### Aim of the task
Start at the line with "e_prob = jax.nn.softmax(e_sel, axis=-1)" in the records below, stop at the line with "ids = g_idx[:, None]", and return every line in that span exactly, the two end lines included.

(Records from a data source)
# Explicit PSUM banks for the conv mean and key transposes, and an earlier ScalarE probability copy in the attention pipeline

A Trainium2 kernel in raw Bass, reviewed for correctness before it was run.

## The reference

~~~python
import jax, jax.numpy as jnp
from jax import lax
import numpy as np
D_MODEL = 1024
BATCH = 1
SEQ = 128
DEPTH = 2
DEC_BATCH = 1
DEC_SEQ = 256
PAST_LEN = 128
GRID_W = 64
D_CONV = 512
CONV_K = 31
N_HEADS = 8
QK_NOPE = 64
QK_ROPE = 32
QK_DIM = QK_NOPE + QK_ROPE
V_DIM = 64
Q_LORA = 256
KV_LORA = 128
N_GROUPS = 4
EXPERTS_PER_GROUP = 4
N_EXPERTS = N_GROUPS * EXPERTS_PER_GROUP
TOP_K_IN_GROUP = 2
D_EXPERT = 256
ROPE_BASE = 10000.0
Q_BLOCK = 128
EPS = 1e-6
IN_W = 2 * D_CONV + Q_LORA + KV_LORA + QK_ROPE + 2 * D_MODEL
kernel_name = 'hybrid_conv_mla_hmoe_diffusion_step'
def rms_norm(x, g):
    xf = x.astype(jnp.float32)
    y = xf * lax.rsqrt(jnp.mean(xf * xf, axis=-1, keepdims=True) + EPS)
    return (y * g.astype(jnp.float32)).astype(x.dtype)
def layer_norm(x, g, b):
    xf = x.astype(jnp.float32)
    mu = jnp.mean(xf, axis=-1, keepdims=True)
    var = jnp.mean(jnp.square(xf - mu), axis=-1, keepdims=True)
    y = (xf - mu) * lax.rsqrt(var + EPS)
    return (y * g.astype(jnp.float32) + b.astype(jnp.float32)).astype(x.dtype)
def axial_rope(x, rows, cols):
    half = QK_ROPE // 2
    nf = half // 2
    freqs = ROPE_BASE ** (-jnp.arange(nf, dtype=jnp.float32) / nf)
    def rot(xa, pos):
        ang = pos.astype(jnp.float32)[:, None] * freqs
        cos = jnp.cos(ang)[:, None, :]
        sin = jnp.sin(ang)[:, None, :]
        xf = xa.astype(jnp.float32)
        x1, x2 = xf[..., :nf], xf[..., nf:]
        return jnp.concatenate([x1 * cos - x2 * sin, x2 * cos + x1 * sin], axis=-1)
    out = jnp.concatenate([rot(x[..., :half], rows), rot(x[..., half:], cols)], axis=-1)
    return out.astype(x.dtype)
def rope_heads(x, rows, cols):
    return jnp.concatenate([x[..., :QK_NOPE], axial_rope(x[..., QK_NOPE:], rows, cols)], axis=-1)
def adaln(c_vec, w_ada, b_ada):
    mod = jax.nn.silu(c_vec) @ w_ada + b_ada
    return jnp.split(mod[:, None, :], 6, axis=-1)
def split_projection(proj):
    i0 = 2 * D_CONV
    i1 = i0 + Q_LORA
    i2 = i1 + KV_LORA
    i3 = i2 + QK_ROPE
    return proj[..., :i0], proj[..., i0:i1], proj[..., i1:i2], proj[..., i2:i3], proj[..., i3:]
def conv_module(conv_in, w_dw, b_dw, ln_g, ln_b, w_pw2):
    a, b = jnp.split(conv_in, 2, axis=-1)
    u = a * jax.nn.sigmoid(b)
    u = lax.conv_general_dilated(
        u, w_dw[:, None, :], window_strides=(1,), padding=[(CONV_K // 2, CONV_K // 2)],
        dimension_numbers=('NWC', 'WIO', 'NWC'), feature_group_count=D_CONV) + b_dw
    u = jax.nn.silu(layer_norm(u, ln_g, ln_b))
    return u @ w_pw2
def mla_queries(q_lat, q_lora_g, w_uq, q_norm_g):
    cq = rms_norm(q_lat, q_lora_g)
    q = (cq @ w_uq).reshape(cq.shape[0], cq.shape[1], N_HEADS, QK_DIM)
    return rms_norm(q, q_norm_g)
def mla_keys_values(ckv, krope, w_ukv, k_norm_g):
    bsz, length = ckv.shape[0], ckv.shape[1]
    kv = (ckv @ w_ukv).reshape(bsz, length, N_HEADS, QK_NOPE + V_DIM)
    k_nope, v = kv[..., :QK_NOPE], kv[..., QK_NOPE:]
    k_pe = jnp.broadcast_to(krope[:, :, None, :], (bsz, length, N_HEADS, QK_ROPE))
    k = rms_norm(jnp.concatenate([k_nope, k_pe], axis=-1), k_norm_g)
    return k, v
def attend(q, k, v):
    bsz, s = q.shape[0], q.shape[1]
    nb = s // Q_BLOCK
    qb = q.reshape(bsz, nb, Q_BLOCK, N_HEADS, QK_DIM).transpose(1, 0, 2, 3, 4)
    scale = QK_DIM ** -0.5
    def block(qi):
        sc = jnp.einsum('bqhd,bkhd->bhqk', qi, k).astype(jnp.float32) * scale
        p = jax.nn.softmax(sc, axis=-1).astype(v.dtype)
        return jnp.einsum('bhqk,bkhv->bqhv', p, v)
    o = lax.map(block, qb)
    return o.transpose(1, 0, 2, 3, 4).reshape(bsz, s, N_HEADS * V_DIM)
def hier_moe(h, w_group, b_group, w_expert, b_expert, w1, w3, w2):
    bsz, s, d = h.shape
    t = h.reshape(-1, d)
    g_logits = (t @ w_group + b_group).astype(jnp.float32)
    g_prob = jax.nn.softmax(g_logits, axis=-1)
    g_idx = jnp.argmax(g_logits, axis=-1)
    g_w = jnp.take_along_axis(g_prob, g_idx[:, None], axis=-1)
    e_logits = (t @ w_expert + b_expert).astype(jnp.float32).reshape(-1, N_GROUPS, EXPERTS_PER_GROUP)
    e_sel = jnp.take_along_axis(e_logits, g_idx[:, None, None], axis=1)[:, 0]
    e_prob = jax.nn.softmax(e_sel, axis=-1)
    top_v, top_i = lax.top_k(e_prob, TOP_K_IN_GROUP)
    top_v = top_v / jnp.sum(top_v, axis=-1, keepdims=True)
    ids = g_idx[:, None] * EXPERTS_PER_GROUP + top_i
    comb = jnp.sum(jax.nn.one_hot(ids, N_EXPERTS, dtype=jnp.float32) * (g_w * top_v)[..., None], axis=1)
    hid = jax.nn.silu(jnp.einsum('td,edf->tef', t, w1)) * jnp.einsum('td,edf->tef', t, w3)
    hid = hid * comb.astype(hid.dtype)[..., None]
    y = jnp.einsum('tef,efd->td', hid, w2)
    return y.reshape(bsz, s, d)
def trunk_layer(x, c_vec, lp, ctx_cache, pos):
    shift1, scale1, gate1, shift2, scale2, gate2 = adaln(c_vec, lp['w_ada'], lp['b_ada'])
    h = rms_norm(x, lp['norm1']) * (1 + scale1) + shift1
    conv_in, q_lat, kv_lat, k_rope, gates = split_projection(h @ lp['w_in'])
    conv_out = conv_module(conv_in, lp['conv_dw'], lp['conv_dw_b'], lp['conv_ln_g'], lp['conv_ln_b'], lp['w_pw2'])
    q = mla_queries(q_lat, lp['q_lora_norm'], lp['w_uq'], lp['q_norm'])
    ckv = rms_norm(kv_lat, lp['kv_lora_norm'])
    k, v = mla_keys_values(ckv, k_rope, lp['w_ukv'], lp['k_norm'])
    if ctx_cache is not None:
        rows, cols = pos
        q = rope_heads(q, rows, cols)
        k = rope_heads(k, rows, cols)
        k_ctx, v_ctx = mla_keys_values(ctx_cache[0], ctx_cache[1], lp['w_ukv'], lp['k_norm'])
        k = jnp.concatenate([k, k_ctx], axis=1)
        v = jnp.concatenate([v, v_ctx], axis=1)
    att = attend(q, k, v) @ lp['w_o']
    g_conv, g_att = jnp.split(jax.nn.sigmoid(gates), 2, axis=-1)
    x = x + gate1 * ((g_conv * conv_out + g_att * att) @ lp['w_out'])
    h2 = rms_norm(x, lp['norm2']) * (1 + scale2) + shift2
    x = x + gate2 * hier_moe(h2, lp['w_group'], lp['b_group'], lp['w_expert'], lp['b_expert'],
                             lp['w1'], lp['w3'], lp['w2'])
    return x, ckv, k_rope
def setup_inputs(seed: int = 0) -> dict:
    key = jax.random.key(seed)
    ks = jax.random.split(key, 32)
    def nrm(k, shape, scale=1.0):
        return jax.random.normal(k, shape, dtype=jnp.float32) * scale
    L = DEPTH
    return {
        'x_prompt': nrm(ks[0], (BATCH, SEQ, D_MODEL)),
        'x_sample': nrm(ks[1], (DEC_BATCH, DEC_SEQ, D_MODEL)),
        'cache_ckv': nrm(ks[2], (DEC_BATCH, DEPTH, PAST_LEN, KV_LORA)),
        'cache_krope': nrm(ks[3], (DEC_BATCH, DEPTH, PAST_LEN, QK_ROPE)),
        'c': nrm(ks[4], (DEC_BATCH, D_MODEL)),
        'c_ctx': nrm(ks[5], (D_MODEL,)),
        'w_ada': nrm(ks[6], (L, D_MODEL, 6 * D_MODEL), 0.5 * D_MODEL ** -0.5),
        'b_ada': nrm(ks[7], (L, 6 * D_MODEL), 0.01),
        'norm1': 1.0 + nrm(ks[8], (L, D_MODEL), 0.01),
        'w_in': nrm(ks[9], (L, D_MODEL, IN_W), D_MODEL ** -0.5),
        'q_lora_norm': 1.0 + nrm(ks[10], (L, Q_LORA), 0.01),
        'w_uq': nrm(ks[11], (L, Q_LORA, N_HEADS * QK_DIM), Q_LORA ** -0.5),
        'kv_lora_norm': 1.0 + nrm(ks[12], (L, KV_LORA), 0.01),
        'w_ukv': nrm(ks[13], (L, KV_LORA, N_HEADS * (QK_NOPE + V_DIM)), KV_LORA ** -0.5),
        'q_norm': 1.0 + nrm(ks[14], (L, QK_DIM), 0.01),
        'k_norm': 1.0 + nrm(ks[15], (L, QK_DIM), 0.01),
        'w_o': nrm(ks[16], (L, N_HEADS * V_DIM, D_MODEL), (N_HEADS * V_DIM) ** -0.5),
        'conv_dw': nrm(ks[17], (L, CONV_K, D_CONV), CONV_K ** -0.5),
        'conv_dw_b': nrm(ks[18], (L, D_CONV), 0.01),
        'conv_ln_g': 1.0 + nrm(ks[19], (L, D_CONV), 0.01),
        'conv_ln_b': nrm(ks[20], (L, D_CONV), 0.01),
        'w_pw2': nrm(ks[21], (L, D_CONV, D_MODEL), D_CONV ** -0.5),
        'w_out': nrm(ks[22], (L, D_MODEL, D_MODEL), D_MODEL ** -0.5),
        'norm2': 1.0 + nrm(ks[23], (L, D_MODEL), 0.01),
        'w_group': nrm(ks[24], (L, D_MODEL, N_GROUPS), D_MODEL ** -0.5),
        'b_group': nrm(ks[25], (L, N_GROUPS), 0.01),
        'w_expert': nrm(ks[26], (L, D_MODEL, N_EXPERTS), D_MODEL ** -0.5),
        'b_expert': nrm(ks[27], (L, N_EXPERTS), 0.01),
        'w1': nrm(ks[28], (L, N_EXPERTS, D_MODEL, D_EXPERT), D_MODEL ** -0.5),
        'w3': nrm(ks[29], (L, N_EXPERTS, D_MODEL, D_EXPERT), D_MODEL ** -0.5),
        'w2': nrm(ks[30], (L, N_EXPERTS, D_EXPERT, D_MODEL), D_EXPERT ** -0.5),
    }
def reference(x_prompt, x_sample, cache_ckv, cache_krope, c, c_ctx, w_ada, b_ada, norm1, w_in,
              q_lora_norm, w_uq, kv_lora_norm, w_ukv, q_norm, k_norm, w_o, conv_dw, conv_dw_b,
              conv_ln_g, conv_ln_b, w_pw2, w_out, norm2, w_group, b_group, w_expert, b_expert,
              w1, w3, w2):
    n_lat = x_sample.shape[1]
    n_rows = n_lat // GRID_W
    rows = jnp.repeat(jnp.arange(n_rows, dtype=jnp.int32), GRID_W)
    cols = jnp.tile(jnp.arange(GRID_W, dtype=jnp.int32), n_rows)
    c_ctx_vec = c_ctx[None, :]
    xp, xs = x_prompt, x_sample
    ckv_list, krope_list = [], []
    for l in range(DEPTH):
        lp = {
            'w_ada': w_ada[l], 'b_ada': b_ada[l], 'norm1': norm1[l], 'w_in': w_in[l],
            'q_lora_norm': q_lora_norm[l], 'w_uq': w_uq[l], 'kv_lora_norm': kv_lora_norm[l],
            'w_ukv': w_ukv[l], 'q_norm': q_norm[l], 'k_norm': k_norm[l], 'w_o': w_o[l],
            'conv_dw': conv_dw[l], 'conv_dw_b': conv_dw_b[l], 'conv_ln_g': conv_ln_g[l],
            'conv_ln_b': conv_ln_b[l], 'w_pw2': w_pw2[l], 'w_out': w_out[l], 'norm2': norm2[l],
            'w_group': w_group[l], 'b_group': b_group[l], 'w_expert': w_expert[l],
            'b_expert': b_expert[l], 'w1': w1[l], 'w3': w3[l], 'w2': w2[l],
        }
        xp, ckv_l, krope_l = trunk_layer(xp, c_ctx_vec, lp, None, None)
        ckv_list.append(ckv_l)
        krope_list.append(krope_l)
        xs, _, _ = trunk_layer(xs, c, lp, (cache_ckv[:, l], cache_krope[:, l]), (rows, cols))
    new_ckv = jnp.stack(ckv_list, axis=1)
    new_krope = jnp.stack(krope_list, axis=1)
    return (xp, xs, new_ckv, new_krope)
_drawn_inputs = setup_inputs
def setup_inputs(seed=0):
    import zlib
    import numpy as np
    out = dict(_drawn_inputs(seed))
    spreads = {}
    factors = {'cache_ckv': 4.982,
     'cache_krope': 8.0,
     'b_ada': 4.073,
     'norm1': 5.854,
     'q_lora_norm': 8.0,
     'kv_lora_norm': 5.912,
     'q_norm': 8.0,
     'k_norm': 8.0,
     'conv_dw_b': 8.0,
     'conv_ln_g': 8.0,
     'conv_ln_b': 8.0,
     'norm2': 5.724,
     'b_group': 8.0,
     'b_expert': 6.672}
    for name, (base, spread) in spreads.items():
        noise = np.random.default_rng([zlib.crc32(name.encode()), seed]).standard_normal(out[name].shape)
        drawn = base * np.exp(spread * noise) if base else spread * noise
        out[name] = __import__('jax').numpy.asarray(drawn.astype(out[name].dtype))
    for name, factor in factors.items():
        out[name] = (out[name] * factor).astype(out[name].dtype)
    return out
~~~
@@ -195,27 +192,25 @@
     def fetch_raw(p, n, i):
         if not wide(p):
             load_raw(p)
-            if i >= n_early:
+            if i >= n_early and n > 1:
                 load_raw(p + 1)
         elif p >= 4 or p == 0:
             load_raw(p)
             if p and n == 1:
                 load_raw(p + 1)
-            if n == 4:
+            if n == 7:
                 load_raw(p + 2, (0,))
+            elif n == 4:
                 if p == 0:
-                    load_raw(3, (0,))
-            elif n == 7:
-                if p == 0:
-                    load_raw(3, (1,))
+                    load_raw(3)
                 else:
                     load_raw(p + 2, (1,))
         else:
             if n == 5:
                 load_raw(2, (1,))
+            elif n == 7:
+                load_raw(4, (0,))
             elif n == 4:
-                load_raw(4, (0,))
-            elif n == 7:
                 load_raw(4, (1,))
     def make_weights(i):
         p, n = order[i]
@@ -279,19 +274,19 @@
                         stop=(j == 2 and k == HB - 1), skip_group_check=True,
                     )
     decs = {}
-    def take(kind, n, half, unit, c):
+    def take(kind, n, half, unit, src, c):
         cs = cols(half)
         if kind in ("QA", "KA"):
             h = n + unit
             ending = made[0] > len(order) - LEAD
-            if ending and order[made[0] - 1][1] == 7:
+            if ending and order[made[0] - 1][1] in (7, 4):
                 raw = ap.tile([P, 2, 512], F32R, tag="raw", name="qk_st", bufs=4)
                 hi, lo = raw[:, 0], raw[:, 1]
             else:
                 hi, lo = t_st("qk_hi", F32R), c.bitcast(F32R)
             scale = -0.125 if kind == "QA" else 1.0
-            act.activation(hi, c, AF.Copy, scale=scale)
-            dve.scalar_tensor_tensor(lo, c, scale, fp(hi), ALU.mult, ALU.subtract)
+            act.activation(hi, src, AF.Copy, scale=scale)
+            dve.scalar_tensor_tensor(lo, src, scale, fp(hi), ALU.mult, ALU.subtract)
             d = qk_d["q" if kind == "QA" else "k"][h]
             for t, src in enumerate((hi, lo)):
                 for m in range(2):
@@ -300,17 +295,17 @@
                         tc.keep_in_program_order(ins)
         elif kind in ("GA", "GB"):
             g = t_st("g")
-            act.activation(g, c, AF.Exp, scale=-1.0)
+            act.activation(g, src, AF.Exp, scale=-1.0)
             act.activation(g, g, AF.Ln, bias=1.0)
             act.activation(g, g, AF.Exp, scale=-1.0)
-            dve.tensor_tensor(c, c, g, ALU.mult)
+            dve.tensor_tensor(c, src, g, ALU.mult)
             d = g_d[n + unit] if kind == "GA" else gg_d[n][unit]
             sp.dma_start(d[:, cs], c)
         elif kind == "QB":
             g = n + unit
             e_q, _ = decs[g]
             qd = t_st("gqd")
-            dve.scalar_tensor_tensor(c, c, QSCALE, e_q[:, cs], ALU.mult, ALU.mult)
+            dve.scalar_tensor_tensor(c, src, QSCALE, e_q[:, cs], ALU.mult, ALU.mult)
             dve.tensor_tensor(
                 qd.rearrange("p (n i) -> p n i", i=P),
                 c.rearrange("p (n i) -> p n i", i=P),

### Result of the exercise
    e_prob = jax.nn.softmax(e_sel, axis=-1)
    top_v, top_i = lax.top_k(e_prob, TOP_K_IN_GROUP)
    top_v = top_v / jnp.sum(top_v, axis=-1, keepdims=True)
    ids = g_idx[:, None] * EXPERTS_PER_GROUP + top_i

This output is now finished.